- TASK TO CARRY OUT -
Would you copy all lines in the data that contain the word "threshold"?

- PROVIDED DATA -
╭──
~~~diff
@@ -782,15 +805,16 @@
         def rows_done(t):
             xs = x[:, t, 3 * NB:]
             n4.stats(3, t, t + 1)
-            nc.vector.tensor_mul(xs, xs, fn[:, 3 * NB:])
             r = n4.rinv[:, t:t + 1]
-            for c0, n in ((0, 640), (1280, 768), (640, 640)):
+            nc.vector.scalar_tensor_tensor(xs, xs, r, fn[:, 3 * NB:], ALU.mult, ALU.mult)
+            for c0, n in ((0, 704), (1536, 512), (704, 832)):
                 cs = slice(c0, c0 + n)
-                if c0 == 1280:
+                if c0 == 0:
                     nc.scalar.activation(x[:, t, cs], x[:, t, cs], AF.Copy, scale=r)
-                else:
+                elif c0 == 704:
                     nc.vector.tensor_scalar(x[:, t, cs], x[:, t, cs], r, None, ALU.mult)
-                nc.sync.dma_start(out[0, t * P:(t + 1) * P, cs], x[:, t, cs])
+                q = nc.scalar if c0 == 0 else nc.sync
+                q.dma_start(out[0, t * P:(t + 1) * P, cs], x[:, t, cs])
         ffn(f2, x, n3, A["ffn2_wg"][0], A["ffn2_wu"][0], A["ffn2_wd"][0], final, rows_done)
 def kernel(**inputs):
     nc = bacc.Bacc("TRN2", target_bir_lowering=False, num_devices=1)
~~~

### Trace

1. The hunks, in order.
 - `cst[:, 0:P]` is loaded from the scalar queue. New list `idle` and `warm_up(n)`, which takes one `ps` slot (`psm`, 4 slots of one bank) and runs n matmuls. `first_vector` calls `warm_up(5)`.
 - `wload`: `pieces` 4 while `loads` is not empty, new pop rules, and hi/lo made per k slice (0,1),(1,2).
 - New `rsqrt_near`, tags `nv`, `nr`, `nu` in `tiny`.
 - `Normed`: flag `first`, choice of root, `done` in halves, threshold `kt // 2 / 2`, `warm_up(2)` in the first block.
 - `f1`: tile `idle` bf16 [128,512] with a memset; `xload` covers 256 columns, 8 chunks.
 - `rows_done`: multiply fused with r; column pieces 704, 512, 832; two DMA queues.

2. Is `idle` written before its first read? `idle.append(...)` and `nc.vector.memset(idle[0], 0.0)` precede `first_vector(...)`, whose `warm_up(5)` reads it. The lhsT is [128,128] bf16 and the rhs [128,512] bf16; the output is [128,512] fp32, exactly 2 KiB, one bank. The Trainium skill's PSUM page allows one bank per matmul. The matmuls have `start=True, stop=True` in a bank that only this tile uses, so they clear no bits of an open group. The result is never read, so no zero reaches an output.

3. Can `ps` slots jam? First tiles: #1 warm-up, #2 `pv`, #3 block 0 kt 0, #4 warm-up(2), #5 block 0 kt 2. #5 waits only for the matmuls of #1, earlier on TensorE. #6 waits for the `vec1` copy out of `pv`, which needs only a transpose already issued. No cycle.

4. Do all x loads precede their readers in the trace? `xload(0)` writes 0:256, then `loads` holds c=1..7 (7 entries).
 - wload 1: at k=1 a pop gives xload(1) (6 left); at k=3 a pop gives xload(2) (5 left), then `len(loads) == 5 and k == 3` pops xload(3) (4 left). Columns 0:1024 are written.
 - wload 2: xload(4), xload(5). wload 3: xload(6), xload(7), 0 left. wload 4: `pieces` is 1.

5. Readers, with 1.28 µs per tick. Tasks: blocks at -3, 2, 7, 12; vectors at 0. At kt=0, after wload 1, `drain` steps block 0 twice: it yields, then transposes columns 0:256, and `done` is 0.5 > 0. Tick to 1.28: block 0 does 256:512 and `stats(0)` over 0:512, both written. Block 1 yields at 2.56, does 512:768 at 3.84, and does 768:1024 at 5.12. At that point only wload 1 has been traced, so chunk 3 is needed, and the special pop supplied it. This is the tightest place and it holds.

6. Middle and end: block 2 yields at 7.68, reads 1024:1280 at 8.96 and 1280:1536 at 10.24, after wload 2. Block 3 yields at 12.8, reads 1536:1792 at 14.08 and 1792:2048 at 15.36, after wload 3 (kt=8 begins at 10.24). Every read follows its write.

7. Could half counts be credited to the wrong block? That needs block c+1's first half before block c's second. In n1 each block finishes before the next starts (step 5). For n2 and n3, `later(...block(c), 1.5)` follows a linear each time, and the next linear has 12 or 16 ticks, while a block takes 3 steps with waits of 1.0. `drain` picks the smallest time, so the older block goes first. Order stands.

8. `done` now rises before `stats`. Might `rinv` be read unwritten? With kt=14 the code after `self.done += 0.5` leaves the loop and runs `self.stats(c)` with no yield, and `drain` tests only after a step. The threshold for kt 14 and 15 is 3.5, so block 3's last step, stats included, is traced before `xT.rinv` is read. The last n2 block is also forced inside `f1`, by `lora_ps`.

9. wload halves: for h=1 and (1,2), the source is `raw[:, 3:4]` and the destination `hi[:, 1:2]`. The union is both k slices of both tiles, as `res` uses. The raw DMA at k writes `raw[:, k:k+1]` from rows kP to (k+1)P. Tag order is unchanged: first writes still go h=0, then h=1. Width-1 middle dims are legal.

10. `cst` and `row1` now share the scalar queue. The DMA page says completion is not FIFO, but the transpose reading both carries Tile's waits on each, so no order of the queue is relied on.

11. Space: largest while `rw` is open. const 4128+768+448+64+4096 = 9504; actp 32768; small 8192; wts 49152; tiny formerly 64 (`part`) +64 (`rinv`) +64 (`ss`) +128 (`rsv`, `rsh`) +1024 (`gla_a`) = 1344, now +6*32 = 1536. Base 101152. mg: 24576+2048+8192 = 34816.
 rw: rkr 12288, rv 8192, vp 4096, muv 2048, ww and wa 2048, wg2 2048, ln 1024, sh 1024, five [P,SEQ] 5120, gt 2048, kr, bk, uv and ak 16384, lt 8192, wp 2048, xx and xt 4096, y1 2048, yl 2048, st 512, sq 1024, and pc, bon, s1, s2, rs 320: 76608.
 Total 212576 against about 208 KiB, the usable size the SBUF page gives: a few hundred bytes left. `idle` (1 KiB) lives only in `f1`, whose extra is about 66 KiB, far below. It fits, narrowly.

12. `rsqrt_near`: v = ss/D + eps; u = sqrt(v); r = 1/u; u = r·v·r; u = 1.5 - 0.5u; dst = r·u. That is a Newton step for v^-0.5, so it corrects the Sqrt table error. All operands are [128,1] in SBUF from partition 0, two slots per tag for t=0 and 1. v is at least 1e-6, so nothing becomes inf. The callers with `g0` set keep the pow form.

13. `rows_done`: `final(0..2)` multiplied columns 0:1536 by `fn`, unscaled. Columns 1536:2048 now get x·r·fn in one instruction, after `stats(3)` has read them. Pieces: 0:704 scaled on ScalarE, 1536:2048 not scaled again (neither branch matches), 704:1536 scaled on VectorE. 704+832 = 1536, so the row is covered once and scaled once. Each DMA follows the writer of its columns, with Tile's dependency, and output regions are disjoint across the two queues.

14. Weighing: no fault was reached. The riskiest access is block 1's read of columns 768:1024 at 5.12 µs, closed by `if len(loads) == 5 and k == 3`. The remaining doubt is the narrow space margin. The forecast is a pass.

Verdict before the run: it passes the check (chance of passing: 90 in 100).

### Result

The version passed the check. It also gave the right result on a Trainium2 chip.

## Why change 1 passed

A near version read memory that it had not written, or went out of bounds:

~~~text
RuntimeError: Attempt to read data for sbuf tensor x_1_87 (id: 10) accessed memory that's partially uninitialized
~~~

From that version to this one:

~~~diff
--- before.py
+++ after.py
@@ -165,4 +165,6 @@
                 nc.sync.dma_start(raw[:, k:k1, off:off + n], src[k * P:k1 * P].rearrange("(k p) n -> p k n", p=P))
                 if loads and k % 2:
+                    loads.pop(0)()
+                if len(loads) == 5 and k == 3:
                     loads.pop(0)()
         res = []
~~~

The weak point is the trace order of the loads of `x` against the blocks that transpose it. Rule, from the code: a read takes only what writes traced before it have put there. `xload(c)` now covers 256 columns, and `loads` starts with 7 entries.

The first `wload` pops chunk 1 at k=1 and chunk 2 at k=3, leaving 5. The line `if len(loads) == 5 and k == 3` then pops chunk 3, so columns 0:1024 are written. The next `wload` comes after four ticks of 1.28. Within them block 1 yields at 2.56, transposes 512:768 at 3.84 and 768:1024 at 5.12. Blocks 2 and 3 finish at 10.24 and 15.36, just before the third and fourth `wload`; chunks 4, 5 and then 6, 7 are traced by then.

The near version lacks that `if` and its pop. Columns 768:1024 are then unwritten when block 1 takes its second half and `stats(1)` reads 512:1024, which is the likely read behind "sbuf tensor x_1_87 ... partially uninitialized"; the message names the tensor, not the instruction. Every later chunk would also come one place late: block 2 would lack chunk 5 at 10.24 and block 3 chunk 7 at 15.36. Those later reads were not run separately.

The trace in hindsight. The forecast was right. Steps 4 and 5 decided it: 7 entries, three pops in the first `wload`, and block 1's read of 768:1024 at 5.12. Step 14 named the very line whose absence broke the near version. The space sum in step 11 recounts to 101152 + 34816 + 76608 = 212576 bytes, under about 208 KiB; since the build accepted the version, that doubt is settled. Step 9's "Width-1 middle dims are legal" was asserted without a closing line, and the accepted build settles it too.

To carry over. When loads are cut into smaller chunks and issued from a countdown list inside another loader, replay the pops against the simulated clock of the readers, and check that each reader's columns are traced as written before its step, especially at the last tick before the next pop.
╰──
- RESPONSE TO THIS TASK -
 - `Normed`: flag `first`, choice of root, `done` in halves, threshold `kt // 2 / 2`, `warm_up(2)` in the first block.
8. `done` now rises before `stats`. Might `rinv` be read unwritten? With kt=14 the code after `self.done += 0.5` leaves the loop and runs `self.stats(c)` with no yield, and `drain` tests only after a step. The threshold for kt 14 and 15 is 3.5, so block 3's last step, stats included, is traced before `xT.rinv` is read. The last n2 block is also forced inside `f1`, by `lora_ps`.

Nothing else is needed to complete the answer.